BEGIN DATA FOR THE TASK

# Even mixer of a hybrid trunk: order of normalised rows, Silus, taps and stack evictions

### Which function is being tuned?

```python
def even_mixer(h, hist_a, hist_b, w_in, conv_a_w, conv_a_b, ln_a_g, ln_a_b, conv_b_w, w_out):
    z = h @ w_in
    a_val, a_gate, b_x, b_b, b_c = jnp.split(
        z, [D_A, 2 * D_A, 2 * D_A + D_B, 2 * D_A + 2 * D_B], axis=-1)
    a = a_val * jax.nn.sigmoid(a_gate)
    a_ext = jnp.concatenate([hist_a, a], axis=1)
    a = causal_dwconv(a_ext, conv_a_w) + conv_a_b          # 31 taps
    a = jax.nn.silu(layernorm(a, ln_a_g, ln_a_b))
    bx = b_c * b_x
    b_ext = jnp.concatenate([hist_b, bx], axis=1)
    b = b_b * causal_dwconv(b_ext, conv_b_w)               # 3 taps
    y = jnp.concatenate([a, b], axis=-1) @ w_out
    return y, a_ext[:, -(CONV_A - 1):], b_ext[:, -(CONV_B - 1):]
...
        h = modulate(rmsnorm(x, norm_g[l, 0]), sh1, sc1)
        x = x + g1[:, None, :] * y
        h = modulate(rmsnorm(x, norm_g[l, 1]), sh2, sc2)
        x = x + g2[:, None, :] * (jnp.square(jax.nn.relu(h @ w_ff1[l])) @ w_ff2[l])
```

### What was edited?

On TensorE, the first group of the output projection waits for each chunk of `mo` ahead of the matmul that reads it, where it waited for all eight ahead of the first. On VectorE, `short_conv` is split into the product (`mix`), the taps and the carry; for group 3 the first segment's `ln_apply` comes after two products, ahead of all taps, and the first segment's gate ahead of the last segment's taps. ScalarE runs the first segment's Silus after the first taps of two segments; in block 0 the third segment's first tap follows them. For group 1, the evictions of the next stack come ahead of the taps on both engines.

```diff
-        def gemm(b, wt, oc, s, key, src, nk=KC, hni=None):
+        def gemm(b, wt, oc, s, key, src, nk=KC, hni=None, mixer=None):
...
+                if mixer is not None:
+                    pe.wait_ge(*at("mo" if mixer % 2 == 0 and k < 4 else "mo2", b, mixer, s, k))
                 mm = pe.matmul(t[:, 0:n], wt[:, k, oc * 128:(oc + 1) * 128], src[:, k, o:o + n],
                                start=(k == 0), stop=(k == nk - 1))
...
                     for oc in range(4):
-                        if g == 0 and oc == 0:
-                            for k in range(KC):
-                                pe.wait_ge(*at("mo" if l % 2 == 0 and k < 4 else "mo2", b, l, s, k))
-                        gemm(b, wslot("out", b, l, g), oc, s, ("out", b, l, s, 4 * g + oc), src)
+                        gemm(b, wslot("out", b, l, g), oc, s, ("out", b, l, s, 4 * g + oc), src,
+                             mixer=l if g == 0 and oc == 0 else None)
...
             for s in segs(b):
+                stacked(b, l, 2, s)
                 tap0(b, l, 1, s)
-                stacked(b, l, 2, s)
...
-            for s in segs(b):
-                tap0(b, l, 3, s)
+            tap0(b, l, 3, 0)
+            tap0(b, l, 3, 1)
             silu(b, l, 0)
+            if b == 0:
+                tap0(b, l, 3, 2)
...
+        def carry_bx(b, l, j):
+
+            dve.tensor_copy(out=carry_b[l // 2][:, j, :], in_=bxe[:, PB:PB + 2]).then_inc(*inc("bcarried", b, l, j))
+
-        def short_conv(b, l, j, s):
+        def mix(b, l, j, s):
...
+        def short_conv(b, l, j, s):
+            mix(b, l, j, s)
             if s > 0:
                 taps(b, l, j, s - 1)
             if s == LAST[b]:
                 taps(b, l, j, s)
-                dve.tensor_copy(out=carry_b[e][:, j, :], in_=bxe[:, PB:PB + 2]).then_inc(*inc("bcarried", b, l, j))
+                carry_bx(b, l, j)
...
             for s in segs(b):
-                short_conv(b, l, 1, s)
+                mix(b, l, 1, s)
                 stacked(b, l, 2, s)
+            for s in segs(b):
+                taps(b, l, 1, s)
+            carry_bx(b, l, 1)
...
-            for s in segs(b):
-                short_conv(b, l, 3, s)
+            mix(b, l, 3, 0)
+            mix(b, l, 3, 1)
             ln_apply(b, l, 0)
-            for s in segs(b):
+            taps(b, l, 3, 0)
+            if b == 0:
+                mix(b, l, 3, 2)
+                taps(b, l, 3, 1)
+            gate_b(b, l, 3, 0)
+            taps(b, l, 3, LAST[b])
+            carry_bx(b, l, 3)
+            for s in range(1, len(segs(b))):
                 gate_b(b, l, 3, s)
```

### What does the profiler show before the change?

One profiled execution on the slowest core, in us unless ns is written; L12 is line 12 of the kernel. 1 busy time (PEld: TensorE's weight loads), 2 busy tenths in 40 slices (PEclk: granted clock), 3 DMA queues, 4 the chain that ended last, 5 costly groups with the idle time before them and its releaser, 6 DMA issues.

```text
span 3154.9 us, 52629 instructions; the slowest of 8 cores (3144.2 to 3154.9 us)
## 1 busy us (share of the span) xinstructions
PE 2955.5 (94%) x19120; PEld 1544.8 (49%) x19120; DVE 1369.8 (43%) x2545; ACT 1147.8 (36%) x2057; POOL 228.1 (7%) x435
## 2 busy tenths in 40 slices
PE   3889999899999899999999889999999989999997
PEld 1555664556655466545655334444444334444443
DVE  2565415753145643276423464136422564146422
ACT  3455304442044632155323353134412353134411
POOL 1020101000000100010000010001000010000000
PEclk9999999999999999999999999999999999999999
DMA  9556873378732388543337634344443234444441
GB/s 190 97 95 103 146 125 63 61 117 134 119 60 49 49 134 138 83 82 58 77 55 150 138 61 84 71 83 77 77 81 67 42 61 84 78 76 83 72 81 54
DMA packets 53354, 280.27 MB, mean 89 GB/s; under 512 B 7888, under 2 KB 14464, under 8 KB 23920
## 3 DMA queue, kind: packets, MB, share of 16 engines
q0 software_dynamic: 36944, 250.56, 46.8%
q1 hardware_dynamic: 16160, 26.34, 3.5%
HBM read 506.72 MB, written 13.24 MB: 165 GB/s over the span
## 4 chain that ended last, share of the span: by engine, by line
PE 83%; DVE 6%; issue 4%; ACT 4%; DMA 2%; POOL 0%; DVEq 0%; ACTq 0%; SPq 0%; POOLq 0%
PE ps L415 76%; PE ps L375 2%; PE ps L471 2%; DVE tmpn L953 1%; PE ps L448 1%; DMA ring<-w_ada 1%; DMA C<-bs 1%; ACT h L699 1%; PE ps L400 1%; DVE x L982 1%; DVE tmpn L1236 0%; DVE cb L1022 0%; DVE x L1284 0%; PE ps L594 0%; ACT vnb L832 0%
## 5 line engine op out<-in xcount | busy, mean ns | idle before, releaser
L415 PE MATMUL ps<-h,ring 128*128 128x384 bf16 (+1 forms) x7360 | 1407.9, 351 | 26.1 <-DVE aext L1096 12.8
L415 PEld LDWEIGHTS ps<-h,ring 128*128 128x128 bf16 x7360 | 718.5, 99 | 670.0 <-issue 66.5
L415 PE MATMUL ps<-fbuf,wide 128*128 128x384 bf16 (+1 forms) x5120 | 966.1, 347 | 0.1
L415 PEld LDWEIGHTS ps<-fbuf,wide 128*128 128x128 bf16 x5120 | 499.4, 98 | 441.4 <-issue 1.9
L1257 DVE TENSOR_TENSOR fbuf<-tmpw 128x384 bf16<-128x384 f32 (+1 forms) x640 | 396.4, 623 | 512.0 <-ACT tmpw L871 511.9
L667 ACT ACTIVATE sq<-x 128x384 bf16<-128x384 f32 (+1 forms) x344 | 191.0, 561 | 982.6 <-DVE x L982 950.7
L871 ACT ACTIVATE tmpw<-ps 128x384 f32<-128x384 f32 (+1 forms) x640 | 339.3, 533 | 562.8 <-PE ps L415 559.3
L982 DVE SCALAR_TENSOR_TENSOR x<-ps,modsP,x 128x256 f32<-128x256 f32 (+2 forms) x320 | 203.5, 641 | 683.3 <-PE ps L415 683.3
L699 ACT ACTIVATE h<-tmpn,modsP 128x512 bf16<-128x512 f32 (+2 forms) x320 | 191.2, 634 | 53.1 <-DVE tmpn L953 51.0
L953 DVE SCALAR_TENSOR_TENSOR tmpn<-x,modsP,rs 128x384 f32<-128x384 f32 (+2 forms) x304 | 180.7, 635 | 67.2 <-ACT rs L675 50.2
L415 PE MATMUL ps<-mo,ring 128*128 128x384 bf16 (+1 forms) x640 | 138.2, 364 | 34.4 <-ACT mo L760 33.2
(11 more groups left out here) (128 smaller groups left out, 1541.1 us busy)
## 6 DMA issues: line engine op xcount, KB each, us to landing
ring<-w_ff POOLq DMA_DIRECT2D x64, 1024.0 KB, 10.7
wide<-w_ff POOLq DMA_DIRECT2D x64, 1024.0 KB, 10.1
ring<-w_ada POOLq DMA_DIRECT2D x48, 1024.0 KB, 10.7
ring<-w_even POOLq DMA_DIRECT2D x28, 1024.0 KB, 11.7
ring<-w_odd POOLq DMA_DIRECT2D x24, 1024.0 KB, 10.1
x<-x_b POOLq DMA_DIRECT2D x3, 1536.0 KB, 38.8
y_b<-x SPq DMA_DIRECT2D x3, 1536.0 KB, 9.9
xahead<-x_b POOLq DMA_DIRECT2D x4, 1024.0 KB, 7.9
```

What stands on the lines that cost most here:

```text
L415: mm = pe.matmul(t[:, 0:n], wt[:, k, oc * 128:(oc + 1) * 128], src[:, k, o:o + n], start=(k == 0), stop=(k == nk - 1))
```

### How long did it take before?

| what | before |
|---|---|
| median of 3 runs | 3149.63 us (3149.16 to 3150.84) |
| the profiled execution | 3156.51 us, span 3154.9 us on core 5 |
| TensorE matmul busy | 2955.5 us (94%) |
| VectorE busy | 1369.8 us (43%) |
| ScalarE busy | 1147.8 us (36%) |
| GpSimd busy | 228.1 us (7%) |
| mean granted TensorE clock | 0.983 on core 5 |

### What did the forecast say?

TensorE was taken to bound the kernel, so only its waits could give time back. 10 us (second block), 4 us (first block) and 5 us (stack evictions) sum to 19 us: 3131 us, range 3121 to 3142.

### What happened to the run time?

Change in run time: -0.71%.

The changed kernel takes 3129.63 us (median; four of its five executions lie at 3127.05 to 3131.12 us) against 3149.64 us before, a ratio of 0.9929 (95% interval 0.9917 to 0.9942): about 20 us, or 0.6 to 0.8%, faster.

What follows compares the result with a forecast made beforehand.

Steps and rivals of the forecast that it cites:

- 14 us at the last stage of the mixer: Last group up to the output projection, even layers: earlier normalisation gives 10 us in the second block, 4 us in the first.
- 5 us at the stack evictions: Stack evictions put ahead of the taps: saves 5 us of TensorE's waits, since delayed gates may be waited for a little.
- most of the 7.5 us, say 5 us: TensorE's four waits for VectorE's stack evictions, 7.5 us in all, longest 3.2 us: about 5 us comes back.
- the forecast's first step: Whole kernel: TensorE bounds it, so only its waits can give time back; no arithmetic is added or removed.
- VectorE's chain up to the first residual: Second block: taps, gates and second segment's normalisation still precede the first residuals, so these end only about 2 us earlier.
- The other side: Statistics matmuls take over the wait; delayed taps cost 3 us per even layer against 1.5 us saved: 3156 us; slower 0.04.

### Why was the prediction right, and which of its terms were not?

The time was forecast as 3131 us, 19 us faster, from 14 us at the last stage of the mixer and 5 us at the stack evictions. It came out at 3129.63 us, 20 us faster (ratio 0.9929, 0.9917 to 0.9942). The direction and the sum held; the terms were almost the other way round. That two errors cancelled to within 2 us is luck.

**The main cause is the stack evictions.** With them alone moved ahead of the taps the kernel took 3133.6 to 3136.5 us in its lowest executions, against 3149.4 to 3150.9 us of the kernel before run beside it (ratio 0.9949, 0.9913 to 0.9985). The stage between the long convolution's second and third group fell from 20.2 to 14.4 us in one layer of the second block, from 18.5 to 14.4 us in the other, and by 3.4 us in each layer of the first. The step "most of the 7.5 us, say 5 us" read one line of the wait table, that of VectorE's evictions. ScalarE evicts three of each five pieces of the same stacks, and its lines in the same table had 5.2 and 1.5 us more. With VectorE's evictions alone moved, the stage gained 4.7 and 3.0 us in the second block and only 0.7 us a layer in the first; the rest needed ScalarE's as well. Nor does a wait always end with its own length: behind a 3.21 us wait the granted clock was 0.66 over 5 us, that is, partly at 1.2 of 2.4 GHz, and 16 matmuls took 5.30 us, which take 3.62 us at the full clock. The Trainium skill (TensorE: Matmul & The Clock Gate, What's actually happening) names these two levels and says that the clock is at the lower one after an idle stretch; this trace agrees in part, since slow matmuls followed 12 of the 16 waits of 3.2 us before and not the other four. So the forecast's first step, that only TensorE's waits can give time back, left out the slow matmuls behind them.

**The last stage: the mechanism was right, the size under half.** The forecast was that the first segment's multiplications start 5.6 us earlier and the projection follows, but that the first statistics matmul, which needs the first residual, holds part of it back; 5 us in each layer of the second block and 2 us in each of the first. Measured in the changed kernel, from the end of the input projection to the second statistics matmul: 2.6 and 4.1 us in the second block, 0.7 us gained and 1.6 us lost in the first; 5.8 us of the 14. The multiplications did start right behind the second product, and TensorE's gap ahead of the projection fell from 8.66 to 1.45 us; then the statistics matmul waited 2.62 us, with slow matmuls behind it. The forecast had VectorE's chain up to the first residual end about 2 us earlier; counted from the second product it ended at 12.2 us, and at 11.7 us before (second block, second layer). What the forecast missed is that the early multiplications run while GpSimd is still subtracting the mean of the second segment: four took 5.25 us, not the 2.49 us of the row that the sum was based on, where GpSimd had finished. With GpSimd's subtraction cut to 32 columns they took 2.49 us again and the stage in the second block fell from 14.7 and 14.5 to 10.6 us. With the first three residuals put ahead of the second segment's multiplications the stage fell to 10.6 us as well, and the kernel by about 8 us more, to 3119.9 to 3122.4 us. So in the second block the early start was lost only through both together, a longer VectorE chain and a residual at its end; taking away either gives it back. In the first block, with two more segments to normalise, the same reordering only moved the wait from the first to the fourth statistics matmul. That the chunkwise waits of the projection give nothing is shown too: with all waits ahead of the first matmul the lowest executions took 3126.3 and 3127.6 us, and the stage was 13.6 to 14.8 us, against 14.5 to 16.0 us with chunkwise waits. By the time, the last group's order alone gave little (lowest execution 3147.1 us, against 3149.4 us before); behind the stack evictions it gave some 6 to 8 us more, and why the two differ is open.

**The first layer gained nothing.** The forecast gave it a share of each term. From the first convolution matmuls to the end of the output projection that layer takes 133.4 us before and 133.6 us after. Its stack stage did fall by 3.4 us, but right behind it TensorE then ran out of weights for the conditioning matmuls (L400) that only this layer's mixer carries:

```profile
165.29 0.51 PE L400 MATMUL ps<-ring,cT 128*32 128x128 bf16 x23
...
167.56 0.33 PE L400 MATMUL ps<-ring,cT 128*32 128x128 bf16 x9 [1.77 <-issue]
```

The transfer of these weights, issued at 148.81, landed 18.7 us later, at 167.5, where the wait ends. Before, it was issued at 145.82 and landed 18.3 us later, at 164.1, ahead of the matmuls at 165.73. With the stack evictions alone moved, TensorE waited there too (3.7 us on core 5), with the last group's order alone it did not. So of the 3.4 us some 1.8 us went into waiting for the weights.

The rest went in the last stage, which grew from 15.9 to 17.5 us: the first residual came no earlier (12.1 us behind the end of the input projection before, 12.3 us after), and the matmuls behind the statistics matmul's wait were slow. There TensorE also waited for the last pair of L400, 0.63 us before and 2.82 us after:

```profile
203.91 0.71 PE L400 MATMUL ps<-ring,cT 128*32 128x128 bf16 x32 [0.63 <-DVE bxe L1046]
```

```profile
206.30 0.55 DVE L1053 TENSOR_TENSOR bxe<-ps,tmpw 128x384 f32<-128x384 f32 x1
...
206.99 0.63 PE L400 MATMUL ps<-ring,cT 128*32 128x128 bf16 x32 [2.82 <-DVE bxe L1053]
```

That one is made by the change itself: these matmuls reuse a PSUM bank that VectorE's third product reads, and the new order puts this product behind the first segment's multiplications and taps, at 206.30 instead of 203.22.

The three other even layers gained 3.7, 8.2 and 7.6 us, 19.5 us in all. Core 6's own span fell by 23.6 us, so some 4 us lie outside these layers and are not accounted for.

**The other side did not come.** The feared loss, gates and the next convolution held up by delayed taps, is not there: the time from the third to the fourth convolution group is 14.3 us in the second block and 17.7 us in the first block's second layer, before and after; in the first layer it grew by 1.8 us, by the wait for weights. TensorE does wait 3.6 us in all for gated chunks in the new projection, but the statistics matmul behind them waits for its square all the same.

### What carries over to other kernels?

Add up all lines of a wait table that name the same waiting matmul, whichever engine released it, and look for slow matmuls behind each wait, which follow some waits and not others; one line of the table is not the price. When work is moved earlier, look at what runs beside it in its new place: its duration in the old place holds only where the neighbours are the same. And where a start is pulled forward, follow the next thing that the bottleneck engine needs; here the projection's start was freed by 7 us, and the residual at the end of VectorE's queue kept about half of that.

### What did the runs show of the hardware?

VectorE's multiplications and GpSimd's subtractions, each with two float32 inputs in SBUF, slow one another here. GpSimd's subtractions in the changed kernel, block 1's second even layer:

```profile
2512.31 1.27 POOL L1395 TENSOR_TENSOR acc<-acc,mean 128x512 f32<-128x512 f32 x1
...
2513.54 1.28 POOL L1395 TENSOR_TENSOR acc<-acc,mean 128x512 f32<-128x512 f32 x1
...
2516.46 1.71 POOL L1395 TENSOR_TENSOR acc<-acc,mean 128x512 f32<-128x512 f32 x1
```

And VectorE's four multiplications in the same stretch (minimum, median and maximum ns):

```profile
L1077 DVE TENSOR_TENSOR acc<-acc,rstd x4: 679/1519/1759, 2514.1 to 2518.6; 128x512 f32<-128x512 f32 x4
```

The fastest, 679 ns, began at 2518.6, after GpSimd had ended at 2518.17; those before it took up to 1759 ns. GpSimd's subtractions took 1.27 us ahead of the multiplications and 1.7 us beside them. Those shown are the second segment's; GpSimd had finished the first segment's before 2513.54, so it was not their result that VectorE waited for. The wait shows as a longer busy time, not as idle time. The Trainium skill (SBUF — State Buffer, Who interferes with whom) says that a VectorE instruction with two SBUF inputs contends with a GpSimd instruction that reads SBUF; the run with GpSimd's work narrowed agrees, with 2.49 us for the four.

END DATA FOR THE TASK

§ WHAT IS BEING ASKED: Wherever "axis" turns up in the records, copy the whole line.

§ OUTPUT OF THE EXERCISE:
        z, [D_A, 2 * D_A, 2 * D_A + D_B, 2 * D_A + 2 * D_B], axis=-1)
    a_ext = jnp.concatenate([hist_a, a], axis=1)
    b_ext = jnp.concatenate([hist_b, bx], axis=1)
    y = jnp.concatenate([a, b], axis=-1) @ w_out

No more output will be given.